WHAT THE TASK ASKS: Copy out each line of the data that holds the string "place".

Segment Start: MATERIAL FOR THIS TASK

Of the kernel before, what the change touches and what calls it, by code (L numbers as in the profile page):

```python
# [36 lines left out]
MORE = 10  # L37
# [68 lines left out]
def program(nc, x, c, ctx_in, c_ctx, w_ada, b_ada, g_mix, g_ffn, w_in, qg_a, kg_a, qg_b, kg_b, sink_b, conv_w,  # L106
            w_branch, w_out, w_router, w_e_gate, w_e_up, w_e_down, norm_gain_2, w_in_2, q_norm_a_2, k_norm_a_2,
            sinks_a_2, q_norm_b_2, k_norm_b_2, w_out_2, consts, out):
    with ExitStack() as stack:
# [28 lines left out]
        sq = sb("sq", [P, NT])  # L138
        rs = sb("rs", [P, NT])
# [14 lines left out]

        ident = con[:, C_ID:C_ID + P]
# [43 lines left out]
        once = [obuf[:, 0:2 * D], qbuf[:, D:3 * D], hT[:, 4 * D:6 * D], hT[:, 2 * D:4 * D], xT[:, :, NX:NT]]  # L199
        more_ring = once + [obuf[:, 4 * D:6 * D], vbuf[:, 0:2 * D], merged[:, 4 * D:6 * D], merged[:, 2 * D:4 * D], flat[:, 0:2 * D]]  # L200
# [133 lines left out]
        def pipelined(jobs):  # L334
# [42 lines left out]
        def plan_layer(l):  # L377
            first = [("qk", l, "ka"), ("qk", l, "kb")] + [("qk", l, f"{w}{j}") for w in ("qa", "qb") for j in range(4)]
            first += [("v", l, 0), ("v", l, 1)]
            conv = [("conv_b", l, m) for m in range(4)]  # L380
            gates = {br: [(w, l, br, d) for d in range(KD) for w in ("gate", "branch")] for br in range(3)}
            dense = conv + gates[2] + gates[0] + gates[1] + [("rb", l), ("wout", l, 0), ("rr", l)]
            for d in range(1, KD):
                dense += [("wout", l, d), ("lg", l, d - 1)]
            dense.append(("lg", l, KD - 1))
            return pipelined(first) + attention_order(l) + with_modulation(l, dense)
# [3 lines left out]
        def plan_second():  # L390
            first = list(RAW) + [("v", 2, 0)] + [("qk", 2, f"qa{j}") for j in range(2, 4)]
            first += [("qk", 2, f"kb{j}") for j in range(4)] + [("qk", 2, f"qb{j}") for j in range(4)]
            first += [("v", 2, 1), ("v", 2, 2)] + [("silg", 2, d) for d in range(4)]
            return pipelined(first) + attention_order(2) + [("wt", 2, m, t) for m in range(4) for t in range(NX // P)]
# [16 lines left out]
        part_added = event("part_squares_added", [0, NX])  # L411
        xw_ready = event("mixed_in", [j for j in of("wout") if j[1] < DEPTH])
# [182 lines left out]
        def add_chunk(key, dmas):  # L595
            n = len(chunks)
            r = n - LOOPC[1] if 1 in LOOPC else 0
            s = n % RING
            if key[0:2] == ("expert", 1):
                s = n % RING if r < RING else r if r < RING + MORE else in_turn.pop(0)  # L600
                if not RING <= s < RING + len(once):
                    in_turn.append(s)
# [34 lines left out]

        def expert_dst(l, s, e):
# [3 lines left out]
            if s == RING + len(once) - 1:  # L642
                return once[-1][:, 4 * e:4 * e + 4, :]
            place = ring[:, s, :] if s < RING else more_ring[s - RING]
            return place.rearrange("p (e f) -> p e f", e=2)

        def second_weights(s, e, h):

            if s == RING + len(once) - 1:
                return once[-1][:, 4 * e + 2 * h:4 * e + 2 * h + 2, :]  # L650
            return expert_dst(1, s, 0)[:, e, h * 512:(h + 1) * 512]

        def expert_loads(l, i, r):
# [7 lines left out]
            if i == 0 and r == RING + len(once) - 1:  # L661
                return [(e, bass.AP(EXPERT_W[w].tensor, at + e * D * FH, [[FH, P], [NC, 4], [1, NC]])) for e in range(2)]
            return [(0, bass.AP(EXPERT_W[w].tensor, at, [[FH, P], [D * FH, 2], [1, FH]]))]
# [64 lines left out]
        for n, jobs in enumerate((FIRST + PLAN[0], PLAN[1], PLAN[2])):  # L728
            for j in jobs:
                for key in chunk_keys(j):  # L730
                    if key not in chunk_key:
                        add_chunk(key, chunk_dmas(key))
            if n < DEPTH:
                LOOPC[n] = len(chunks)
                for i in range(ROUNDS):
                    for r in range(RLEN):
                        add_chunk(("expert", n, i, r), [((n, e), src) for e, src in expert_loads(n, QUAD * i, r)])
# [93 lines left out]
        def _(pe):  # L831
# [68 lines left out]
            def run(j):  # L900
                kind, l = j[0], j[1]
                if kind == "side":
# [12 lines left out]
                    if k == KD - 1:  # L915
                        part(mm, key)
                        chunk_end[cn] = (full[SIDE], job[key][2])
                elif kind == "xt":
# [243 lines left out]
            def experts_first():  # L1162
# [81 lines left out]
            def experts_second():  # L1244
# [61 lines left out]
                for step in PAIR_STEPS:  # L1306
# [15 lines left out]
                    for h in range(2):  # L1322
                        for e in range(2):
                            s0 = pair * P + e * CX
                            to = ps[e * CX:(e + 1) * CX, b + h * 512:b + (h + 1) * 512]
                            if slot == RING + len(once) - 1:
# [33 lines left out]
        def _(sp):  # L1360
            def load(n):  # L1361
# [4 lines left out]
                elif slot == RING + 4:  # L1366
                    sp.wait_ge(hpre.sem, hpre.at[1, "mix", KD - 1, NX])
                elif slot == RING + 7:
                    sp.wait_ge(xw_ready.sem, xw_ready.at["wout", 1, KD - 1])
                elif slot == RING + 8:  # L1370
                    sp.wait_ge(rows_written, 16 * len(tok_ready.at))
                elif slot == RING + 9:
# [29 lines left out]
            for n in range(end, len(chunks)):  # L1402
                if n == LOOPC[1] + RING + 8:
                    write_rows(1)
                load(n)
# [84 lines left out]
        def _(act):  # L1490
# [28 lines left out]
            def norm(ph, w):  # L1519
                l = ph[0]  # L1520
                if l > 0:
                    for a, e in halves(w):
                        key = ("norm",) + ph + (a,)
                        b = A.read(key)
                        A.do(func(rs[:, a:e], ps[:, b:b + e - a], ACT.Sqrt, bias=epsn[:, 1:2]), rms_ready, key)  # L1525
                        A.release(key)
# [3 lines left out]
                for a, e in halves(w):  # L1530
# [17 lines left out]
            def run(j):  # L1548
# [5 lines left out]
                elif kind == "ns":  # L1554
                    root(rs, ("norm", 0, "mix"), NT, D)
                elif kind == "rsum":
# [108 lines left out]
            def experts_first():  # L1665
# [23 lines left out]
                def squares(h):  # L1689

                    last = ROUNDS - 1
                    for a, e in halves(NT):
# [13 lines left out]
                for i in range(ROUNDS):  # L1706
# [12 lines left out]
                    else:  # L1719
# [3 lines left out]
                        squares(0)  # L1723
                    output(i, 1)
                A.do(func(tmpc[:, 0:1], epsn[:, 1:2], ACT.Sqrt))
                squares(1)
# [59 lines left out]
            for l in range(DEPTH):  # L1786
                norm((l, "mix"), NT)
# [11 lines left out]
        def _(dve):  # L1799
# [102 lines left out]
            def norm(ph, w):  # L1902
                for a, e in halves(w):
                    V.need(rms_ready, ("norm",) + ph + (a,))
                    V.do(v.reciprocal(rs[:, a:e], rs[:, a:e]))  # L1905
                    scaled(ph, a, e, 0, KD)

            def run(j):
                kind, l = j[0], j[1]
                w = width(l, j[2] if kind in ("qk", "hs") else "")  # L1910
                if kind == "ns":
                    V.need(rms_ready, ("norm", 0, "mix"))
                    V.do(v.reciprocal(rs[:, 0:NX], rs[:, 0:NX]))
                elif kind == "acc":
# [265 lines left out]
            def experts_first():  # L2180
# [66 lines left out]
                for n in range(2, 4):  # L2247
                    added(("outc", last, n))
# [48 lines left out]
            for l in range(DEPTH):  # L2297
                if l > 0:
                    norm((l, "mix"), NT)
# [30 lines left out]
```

Segment End: MATERIAL FOR THIS TASK

ANSWER FOR THE TASK:
            place = ring[:, s, :] if s < RING else more_ring[s - RING]
            return place.rearrange("p (e f) -> p e f", e=2)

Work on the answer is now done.